- TASK BRIEF -
Using the data below, return the stretch from the line that contains "While ACT reads" through the line that contains "both ≥ 14. Holds.", both included, exactly as it stands and nothing beyond it.

Records from a data source:
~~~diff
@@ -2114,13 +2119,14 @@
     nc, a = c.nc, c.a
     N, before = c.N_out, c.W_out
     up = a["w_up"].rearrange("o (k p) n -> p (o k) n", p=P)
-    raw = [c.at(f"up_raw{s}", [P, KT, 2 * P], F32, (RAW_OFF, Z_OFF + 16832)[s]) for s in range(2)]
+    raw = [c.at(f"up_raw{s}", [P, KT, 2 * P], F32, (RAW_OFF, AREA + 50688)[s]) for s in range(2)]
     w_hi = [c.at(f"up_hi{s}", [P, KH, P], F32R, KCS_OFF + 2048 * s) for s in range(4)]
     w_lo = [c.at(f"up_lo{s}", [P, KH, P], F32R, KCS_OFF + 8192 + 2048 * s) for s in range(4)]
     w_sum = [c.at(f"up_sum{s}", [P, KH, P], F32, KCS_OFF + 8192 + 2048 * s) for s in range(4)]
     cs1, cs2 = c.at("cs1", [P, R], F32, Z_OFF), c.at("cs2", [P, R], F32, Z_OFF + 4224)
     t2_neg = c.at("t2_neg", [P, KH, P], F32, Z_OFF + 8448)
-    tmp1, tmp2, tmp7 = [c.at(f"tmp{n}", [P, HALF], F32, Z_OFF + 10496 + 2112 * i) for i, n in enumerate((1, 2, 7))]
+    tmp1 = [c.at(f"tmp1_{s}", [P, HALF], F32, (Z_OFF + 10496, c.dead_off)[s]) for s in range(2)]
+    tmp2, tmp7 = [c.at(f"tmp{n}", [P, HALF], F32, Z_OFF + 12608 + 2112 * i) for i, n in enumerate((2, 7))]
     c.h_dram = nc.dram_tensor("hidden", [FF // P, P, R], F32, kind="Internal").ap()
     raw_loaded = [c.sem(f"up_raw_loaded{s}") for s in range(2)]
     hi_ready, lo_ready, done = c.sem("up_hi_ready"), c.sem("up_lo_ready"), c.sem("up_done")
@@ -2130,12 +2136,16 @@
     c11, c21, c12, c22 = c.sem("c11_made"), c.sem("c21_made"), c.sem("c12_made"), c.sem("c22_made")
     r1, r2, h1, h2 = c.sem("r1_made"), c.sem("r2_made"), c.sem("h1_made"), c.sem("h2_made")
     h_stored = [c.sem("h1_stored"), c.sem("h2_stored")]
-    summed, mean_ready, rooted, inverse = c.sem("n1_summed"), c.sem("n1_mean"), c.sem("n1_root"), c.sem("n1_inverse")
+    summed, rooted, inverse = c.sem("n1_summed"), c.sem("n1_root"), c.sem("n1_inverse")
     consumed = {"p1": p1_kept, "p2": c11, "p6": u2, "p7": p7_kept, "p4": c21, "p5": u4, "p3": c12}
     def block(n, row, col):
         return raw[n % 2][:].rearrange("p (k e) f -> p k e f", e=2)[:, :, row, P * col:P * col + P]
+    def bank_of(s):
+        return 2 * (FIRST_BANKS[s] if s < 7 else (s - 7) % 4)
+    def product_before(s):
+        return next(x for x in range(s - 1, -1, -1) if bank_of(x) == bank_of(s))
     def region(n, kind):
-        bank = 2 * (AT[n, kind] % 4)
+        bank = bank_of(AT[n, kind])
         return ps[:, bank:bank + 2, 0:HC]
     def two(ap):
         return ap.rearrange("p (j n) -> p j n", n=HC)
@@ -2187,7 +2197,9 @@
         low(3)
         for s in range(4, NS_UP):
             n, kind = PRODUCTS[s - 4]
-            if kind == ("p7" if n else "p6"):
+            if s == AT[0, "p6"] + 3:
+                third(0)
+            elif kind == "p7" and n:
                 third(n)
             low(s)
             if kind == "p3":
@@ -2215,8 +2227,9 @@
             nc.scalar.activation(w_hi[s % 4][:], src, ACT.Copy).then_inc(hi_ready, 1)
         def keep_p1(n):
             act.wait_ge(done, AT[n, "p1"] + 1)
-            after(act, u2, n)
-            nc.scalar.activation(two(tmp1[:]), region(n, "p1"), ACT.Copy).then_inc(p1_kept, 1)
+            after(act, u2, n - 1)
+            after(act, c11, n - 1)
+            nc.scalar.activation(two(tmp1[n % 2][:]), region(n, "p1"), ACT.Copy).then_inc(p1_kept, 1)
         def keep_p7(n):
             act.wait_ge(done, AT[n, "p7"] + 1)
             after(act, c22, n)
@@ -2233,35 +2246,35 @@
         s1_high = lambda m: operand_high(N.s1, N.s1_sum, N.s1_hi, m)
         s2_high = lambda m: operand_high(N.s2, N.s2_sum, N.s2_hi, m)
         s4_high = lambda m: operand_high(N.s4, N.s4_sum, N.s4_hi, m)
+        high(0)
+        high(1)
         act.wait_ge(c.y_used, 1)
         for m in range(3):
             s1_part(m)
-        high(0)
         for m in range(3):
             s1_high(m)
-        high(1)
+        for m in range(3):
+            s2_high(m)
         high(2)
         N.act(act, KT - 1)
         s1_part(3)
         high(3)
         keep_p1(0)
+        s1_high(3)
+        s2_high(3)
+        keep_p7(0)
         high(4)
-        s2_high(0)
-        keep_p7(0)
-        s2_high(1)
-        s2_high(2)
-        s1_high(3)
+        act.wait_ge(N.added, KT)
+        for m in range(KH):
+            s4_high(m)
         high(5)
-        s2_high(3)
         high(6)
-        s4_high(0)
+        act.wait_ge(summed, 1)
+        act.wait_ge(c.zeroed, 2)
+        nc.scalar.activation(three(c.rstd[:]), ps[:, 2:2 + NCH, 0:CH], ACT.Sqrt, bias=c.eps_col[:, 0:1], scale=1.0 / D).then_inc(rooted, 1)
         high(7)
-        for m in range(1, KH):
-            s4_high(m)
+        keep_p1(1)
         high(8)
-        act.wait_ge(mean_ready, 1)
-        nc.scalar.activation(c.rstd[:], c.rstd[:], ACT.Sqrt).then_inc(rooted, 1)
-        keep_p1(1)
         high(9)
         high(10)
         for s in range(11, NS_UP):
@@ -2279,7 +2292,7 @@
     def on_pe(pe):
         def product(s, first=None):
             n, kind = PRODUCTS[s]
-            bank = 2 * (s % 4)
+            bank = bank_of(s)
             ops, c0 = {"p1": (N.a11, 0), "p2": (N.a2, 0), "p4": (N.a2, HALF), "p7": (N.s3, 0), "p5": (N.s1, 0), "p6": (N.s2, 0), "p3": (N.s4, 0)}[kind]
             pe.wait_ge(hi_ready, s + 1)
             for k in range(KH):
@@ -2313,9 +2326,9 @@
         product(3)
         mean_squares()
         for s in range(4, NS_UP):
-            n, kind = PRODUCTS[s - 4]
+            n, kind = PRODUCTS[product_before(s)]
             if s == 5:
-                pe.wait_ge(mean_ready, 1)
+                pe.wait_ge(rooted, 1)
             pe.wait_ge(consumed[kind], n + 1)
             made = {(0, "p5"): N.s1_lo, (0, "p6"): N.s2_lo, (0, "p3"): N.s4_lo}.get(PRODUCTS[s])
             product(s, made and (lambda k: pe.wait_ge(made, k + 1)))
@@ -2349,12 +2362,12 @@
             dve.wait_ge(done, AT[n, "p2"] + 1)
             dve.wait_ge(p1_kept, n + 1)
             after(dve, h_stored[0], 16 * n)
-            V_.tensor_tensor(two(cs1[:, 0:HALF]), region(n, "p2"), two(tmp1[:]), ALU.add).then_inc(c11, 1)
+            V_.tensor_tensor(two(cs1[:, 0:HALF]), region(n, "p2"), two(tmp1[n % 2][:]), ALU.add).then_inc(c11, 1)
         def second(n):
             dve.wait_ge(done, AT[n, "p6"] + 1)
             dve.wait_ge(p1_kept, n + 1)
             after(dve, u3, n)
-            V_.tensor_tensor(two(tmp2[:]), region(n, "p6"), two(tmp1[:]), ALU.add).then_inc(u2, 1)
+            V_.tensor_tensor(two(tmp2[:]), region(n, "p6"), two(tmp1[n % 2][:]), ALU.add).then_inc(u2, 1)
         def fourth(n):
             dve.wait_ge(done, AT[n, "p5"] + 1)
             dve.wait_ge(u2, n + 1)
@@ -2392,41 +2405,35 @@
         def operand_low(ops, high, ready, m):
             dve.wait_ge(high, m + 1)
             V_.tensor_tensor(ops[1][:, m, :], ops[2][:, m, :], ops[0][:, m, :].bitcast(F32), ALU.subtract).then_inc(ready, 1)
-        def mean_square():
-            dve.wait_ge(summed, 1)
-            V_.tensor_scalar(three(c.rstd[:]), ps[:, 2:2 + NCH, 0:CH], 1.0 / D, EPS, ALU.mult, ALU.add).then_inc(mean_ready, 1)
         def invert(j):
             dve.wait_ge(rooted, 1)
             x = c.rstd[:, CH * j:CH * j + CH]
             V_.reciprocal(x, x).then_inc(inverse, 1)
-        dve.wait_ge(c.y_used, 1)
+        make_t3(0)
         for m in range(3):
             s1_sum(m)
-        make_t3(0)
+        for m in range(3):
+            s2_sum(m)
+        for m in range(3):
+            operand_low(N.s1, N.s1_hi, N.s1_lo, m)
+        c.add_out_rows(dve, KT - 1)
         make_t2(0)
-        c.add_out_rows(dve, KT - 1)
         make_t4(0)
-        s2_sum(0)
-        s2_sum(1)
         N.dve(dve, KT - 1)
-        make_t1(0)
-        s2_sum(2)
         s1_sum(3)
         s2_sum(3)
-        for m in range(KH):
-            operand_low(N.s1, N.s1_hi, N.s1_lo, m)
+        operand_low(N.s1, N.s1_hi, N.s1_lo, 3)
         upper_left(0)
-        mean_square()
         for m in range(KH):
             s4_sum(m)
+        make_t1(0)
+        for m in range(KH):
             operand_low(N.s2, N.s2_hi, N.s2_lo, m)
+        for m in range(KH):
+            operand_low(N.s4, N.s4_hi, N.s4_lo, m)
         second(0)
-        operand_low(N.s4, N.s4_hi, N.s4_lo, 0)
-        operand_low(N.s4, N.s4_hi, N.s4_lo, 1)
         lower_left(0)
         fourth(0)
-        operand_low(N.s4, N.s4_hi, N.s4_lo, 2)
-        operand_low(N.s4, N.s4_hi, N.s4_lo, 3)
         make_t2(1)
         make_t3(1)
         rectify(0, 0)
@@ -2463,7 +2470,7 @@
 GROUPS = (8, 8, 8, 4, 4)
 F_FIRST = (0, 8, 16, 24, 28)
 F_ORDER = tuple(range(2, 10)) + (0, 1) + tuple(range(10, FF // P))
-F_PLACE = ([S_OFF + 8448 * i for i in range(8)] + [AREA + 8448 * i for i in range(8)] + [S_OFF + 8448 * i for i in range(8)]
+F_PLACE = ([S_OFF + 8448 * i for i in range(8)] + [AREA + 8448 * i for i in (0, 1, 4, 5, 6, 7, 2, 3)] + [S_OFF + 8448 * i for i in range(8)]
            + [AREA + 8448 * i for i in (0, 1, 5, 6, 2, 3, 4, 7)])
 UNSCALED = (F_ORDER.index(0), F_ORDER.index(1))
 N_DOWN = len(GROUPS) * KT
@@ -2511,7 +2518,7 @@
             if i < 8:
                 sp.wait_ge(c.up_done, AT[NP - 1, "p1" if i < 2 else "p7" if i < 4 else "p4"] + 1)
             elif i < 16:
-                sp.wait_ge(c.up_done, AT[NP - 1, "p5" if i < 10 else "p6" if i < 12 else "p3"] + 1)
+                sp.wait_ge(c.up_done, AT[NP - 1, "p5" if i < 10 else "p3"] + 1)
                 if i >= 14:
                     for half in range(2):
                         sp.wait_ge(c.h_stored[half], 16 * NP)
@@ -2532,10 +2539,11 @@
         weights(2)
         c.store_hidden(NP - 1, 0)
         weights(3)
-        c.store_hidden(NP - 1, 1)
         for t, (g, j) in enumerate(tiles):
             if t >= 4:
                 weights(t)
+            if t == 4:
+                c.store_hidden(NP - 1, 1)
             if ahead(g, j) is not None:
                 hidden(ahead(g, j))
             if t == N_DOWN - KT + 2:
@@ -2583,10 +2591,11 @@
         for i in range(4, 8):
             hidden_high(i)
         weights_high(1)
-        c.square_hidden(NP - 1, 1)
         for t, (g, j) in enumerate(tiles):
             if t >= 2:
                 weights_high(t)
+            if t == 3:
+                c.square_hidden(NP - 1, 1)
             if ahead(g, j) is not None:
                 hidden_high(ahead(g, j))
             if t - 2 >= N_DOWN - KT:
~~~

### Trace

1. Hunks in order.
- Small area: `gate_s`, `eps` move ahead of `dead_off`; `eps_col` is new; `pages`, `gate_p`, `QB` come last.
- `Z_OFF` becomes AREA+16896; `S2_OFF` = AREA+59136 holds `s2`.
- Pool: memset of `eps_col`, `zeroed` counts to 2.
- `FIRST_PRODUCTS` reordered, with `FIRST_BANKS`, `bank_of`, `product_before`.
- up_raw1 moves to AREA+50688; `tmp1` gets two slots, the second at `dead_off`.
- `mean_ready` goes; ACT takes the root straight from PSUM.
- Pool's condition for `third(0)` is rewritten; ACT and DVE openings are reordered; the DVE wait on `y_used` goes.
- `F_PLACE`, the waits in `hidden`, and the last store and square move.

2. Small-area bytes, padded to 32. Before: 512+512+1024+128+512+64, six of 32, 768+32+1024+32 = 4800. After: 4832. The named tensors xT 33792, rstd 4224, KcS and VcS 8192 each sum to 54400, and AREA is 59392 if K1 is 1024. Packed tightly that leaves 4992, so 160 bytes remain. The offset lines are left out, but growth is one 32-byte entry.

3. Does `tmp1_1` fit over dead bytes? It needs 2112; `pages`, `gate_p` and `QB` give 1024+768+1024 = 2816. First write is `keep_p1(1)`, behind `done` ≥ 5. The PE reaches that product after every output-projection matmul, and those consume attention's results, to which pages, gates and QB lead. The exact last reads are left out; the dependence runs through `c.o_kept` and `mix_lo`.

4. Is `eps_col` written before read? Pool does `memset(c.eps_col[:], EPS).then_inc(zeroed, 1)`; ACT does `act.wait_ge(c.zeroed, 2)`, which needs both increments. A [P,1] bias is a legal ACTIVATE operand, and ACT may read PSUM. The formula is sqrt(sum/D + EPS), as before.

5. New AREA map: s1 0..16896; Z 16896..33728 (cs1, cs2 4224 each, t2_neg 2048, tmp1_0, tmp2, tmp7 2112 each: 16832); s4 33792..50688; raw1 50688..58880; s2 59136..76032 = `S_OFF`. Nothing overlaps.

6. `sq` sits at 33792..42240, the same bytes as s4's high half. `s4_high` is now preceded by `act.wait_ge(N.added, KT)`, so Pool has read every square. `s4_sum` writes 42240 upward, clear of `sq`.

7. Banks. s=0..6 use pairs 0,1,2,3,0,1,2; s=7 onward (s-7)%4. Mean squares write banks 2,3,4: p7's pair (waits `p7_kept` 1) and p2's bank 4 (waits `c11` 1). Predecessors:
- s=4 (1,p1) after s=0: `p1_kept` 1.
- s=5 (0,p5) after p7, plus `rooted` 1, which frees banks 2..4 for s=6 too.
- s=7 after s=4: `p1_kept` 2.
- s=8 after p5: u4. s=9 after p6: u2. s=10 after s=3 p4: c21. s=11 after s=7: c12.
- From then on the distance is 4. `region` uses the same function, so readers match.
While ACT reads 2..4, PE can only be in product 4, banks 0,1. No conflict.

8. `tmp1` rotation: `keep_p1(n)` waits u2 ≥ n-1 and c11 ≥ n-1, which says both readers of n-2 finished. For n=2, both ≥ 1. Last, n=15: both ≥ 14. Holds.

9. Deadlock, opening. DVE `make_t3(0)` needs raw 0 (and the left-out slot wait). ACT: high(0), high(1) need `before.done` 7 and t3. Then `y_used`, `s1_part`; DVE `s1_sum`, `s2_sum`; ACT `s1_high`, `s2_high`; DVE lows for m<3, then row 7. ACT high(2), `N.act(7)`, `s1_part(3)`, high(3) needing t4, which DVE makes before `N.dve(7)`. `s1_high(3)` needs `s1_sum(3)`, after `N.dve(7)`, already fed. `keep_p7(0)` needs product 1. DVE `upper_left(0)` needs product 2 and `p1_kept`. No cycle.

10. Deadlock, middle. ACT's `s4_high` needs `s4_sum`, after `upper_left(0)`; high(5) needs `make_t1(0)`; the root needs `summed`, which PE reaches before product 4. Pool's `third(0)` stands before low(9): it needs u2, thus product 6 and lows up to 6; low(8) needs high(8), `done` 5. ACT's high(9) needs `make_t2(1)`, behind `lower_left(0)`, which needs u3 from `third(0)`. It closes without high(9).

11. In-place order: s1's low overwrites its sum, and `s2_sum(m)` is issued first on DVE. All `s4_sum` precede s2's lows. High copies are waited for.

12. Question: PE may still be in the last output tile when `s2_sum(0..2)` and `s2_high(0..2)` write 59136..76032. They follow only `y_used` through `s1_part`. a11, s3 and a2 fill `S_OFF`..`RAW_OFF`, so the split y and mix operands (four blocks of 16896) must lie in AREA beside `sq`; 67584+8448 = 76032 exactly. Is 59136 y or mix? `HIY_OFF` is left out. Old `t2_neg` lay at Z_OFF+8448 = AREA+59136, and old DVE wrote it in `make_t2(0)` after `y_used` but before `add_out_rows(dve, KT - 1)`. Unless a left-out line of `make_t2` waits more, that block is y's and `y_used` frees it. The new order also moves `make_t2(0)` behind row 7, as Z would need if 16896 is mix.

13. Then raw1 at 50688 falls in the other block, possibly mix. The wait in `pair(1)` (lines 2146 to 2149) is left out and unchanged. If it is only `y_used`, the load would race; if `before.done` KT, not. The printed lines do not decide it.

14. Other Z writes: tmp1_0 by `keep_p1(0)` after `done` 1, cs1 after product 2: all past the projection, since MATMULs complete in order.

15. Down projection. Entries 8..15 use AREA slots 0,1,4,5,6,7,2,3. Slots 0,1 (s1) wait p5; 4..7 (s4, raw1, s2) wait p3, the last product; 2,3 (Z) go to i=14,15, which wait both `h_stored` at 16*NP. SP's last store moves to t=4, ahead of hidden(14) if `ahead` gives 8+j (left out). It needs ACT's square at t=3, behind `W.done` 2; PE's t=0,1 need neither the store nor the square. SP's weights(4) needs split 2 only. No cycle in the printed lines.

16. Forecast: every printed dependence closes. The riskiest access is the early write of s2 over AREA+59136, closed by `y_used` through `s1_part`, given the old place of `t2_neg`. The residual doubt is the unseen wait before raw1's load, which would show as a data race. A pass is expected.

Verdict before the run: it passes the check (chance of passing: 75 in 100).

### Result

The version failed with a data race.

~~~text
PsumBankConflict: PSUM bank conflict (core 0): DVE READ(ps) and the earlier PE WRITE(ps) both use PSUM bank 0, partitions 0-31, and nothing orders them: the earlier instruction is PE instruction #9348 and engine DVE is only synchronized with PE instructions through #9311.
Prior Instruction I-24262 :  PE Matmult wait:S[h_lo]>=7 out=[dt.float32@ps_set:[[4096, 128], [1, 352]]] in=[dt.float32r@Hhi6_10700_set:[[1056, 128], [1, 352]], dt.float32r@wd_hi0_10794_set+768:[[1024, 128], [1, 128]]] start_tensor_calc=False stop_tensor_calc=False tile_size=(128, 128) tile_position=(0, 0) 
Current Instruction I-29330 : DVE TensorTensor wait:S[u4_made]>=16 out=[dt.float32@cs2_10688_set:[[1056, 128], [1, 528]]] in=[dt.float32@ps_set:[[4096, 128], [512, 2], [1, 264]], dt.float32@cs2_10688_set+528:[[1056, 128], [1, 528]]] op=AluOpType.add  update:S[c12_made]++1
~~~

- EXERCISE SOLUTION -
While ACT reads 2..4, PE can only be in product 4, banks 0,1. No conflict.

8. `tmp1` rotation: `keep_p1(n)` waits u2 ≥ n-1 and c11 ≥ n-1, which says both readers of n-2 finished. For n=2, both ≥ 1. Last, n=15: both ≥ 14. Holds.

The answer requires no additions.